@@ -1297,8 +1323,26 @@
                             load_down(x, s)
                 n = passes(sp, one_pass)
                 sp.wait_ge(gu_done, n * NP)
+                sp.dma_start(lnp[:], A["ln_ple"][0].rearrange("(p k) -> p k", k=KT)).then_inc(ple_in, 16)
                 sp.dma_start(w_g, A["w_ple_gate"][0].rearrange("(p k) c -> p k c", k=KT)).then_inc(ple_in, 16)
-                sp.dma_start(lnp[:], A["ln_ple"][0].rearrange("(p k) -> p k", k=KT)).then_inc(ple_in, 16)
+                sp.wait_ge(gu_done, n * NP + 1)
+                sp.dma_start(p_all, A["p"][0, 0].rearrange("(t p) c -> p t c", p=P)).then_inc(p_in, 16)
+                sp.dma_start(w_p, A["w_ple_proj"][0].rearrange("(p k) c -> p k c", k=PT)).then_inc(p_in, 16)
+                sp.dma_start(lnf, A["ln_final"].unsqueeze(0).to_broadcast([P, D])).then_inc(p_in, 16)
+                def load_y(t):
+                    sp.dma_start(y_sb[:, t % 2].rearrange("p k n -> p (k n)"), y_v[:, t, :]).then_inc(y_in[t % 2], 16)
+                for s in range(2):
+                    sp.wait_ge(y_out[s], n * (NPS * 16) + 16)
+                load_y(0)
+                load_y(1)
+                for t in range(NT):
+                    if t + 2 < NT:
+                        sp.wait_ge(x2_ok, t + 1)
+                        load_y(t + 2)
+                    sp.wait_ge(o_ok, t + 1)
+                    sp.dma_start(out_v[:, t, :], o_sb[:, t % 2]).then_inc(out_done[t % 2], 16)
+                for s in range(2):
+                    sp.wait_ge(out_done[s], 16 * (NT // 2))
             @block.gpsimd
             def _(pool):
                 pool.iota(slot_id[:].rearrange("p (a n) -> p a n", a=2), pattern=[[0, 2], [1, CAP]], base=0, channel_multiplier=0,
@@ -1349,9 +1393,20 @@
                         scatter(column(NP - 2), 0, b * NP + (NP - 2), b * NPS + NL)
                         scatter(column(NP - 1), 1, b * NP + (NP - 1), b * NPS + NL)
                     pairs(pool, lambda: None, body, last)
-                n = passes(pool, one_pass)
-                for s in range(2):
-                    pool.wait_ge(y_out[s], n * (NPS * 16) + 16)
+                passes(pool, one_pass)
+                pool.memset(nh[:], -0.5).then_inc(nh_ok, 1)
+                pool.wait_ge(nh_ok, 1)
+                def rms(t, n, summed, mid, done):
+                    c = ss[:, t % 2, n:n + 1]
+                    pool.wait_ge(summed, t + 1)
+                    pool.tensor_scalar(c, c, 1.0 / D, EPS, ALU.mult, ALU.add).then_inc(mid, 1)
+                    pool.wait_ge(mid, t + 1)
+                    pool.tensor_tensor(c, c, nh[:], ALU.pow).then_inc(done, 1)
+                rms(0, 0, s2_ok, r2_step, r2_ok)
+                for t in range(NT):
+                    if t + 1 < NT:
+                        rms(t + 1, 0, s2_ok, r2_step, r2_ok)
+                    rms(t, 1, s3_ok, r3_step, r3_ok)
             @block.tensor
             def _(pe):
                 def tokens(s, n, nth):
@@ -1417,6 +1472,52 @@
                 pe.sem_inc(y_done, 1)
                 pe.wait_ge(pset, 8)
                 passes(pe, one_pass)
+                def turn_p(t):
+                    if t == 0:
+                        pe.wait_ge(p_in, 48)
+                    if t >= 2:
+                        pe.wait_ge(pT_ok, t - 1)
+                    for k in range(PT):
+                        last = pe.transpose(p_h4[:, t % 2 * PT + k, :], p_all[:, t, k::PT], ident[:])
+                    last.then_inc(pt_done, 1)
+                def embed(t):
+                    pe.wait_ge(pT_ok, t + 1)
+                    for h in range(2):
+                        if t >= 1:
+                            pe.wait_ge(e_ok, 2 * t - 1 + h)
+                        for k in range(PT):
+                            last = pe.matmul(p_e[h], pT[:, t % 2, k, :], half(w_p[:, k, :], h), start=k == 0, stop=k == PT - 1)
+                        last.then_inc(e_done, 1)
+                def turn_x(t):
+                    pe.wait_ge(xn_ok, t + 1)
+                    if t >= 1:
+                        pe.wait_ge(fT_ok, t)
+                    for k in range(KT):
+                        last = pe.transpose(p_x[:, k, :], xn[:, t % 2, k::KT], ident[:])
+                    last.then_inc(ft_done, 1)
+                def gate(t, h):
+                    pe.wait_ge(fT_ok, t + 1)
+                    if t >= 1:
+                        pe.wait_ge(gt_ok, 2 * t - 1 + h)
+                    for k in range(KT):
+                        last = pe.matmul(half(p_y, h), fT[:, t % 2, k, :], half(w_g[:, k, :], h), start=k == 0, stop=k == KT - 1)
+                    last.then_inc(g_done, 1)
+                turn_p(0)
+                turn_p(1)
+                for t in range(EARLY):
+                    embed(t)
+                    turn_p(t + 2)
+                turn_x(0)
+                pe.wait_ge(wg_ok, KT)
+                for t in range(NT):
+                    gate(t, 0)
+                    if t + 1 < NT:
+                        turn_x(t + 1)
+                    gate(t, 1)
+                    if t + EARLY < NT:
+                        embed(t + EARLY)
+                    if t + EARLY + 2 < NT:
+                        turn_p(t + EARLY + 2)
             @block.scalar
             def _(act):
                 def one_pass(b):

Task to carry out:
Using the entries above, find all lines with "scatter". Copy them.

Task answer:
                         scatter(column(NP - 2), 0, b * NP + (NP - 2), b * NPS + NL)
                         scatter(column(NP - 1), 1, b * NP + (NP - 1), b * NPS + NL)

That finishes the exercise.